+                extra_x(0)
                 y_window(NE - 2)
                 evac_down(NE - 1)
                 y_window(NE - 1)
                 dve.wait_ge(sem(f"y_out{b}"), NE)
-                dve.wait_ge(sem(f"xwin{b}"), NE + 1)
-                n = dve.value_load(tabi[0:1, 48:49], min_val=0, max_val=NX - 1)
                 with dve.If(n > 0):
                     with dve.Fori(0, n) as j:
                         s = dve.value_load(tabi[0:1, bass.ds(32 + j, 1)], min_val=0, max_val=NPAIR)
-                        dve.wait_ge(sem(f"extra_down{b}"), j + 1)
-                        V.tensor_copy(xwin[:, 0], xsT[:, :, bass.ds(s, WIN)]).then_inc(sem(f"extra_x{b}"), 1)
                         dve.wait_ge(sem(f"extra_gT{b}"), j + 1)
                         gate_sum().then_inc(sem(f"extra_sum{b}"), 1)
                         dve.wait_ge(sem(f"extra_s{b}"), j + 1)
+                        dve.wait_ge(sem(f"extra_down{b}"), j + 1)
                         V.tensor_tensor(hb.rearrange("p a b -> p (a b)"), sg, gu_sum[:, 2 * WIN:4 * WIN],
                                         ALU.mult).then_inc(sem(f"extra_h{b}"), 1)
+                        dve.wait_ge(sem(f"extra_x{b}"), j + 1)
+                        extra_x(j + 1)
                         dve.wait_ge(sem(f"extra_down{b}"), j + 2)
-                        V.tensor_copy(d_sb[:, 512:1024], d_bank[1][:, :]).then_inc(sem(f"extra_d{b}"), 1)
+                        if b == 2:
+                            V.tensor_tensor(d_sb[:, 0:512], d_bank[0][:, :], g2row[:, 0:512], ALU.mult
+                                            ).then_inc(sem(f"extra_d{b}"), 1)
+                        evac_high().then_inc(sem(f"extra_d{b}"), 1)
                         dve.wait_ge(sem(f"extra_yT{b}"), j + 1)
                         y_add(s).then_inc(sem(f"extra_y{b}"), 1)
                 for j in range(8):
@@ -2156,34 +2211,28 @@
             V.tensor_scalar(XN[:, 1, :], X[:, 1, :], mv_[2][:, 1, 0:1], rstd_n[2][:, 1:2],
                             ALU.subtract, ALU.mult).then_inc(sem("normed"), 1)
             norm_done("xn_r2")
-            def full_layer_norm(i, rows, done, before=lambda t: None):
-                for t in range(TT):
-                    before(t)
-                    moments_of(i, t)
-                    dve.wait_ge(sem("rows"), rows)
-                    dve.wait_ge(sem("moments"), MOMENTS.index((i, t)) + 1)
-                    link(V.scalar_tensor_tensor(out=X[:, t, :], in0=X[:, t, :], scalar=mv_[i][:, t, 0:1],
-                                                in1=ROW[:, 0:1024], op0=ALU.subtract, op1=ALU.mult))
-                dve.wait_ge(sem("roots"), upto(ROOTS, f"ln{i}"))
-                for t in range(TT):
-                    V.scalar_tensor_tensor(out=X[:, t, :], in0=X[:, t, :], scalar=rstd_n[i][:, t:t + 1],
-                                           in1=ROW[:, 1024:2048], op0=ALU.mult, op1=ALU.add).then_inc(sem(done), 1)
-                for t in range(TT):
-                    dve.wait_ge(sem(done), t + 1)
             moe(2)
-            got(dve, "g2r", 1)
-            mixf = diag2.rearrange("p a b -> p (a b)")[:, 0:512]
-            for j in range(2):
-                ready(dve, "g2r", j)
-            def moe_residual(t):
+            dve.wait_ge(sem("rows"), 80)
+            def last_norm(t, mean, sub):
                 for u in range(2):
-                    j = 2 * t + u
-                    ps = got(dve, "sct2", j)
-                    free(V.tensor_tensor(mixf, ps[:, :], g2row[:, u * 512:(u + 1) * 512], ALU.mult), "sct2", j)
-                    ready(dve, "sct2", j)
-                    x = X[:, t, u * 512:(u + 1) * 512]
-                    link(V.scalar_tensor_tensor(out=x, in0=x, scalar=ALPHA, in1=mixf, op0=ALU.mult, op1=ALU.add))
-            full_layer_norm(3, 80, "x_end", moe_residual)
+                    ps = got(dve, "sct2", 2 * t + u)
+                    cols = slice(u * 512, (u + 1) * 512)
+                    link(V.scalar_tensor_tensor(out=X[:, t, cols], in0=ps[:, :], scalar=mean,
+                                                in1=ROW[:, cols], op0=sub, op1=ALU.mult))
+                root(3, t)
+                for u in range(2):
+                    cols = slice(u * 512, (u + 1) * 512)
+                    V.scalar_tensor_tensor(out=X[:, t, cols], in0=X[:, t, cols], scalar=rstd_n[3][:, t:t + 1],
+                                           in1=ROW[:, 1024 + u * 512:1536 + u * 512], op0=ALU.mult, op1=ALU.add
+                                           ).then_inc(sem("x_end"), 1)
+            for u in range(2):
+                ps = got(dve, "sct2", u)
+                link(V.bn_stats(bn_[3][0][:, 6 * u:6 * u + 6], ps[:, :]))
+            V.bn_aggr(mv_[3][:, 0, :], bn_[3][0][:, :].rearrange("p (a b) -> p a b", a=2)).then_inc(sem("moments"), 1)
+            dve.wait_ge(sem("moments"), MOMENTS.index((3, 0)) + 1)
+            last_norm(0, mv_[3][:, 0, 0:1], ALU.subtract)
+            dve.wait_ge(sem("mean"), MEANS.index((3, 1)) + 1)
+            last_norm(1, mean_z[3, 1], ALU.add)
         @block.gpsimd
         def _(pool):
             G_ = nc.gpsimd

**WHAT YOU WILL DO**
Your task is to report how many lines of the material include the string "rows". Give the number and no other words.

**REPLY**
3